**About this task**
Write out, word for word, only the data from its first line to the line containing "- SP order changes, and".

Extracted records
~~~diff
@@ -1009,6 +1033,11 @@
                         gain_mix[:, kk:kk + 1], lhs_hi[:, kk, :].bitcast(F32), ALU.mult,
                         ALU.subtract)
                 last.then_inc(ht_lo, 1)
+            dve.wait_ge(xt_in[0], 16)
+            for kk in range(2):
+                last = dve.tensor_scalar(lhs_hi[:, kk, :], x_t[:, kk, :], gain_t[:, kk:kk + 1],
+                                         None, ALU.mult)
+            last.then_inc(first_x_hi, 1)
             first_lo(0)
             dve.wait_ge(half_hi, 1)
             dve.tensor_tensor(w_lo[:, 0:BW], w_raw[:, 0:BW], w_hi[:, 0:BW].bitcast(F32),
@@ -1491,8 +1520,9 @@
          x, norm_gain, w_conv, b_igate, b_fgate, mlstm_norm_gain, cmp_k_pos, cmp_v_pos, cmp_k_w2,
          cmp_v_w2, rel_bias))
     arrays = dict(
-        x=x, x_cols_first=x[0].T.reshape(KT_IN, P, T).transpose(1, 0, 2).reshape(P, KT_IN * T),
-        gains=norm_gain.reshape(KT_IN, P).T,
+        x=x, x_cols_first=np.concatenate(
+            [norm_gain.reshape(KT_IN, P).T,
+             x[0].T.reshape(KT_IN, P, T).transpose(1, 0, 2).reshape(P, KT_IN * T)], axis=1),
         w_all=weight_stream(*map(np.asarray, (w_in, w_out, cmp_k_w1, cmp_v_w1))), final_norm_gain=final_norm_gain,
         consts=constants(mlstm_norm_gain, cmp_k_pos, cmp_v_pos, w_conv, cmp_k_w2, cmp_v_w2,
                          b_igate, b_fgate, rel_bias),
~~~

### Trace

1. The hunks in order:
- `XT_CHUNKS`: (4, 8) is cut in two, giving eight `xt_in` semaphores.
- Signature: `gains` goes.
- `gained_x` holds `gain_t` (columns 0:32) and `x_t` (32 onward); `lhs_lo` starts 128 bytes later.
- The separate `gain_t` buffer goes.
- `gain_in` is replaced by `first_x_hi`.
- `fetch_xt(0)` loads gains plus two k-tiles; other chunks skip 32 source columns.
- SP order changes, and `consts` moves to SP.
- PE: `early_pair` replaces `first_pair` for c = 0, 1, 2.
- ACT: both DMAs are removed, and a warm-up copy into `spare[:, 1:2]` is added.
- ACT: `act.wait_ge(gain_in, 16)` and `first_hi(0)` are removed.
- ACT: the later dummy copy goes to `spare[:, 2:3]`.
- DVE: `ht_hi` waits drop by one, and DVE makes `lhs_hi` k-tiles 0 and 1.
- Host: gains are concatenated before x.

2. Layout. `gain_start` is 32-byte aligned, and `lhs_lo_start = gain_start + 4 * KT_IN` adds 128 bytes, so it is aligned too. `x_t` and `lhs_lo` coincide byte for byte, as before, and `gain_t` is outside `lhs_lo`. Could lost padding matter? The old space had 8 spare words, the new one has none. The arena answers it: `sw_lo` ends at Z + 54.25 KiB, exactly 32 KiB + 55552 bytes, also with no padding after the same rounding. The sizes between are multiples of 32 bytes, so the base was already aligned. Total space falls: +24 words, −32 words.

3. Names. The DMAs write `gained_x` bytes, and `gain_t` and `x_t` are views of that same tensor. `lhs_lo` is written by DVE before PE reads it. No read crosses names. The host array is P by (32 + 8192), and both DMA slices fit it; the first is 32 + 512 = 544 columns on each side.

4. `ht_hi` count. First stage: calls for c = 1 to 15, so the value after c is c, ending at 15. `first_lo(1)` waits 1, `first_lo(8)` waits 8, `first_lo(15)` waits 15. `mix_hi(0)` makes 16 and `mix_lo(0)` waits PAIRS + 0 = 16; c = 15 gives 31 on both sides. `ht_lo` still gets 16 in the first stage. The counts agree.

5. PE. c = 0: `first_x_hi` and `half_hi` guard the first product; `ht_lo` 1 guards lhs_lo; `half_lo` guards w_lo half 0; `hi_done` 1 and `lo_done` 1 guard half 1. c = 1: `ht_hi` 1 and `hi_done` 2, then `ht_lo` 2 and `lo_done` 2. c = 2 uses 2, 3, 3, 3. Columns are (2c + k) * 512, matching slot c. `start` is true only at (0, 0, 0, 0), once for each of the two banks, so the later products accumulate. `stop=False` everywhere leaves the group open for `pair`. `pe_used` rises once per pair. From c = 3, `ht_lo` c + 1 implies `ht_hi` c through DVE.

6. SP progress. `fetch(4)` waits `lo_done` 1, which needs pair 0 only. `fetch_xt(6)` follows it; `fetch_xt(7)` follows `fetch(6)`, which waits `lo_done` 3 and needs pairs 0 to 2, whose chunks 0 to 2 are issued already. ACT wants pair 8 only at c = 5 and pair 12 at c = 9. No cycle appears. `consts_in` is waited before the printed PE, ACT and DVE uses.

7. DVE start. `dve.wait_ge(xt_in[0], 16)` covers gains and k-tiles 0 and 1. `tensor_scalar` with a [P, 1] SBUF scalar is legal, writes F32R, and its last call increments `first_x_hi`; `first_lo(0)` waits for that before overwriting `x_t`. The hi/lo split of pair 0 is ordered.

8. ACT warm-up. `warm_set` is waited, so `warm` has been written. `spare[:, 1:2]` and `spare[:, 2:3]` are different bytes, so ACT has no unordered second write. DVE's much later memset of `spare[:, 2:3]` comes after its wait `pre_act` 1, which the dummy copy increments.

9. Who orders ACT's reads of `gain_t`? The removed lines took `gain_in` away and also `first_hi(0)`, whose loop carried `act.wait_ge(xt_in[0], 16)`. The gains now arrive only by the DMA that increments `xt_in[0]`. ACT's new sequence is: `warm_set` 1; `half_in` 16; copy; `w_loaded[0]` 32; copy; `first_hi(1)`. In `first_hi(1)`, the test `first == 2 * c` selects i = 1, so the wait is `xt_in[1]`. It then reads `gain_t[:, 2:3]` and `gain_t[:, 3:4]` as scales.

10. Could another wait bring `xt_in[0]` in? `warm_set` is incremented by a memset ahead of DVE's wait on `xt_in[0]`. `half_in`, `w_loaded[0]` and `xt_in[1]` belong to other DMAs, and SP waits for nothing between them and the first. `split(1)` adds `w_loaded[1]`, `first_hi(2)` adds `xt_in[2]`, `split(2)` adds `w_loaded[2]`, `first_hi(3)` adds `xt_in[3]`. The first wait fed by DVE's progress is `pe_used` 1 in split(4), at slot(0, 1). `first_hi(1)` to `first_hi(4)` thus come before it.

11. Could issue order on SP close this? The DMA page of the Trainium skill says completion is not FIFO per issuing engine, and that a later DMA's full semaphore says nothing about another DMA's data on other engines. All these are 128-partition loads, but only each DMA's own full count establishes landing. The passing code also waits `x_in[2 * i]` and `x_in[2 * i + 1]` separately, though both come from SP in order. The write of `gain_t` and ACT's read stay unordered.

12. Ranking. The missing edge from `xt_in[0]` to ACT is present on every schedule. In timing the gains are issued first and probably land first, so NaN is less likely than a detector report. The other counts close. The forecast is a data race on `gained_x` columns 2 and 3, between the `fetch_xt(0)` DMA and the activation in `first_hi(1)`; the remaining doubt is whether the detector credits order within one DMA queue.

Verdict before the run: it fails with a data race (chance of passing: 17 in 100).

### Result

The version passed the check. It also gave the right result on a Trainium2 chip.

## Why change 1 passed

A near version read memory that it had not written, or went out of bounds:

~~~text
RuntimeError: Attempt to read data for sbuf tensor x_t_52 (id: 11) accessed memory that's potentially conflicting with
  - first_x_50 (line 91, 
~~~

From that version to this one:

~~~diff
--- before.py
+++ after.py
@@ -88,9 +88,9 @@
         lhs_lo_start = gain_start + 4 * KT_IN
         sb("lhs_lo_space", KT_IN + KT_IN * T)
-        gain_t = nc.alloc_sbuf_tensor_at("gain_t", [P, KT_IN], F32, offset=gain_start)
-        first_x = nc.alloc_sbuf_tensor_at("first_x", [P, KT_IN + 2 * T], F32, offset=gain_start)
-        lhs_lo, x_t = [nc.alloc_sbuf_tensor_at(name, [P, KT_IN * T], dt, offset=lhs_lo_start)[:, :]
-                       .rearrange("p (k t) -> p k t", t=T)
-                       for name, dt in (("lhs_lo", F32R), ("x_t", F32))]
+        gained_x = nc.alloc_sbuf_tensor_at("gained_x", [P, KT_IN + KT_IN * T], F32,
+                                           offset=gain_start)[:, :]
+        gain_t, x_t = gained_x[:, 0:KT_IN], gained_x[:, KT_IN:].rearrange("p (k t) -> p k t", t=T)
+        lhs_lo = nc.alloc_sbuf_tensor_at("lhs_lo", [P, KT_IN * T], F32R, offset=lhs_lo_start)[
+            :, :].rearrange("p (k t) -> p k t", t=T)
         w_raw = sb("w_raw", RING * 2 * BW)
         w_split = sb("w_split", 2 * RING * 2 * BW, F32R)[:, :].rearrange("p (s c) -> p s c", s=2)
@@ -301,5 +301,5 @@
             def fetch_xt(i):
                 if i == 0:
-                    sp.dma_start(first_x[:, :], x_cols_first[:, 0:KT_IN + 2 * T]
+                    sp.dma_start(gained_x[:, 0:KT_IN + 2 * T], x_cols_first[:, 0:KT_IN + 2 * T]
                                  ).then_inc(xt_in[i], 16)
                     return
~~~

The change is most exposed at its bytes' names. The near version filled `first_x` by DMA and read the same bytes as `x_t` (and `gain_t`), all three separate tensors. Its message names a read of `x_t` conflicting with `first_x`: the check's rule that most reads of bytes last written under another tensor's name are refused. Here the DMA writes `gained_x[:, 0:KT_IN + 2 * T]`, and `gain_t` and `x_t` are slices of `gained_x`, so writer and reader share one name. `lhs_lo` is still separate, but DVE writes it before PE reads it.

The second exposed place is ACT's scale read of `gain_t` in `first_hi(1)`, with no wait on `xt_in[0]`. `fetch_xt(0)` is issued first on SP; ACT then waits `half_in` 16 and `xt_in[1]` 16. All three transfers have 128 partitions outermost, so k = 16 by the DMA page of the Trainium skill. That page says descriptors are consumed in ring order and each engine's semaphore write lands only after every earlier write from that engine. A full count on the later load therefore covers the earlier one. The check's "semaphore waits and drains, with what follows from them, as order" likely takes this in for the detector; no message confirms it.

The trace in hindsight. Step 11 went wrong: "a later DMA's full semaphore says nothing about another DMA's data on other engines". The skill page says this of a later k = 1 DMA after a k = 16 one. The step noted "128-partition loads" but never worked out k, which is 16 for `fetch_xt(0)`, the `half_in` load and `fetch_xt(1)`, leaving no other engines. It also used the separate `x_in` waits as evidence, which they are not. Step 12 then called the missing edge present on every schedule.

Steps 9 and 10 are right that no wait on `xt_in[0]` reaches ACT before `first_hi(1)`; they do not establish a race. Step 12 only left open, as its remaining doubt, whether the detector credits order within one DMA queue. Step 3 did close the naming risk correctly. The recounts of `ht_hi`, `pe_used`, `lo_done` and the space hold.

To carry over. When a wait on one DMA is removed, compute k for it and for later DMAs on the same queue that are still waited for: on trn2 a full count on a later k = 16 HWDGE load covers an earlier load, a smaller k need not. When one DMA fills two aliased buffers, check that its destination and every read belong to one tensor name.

**Response to the exercise**
~~~diff
@@ -1009,6 +1033,11 @@
                         gain_mix[:, kk:kk + 1], lhs_hi[:, kk, :].bitcast(F32), ALU.mult,
                         ALU.subtract)
                 last.then_inc(ht_lo, 1)
+            dve.wait_ge(xt_in[0], 16)
+            for kk in range(2):
+                last = dve.tensor_scalar(lhs_hi[:, kk, :], x_t[:, kk, :], gain_t[:, kk:kk + 1],
+                                         None, ALU.mult)
+            last.then_inc(first_x_hi, 1)
             first_lo(0)
             dve.wait_ge(half_hi, 1)
             dve.tensor_tensor(w_lo[:, 0:BW], w_raw[:, 0:BW], w_hi[:, 0:BW].bitcast(F32),
@@ -1491,8 +1520,9 @@
          x, norm_gain, w_conv, b_igate, b_fgate, mlstm_norm_gain, cmp_k_pos, cmp_v_pos, cmp_k_w2,
          cmp_v_w2, rel_bias))
     arrays = dict(
-        x=x, x_cols_first=x[0].T.reshape(KT_IN, P, T).transpose(1, 0, 2).reshape(P, KT_IN * T),
-        gains=norm_gain.reshape(KT_IN, P).T,
+        x=x, x_cols_first=np.concatenate(
+            [norm_gain.reshape(KT_IN, P).T,
+             x[0].T.reshape(KT_IN, P, T).transpose(1, 0, 2).reshape(P, KT_IN * T)], axis=1),
         w_all=weight_stream(*map(np.asarray, (w_in, w_out, cmp_k_w1, cmp_v_w1))), final_norm_gain=final_norm_gain,
         consts=constants(mlstm_norm_gain, cmp_k_pos, cmp_v_pos, w_conv, cmp_k_w2, cmp_v_w2,
                          b_igate, b_fgate, rel_bias),
~~~

### Trace

1. The hunks in order:
- `XT_CHUNKS`: (4, 8) is cut in two, giving eight `xt_in` semaphores.
- Signature: `gains` goes.
- `gained_x` holds `gain_t` (columns 0:32) and `x_t` (32 onward); `lhs_lo` starts 128 bytes later.
- The separate `gain_t` buffer goes.
- `gain_in` is replaced by `first_x_hi`.
- `fetch_xt(0)` loads gains plus two k-tiles; other chunks skip 32 source columns.
- SP order changes, and `consts` moves to SP.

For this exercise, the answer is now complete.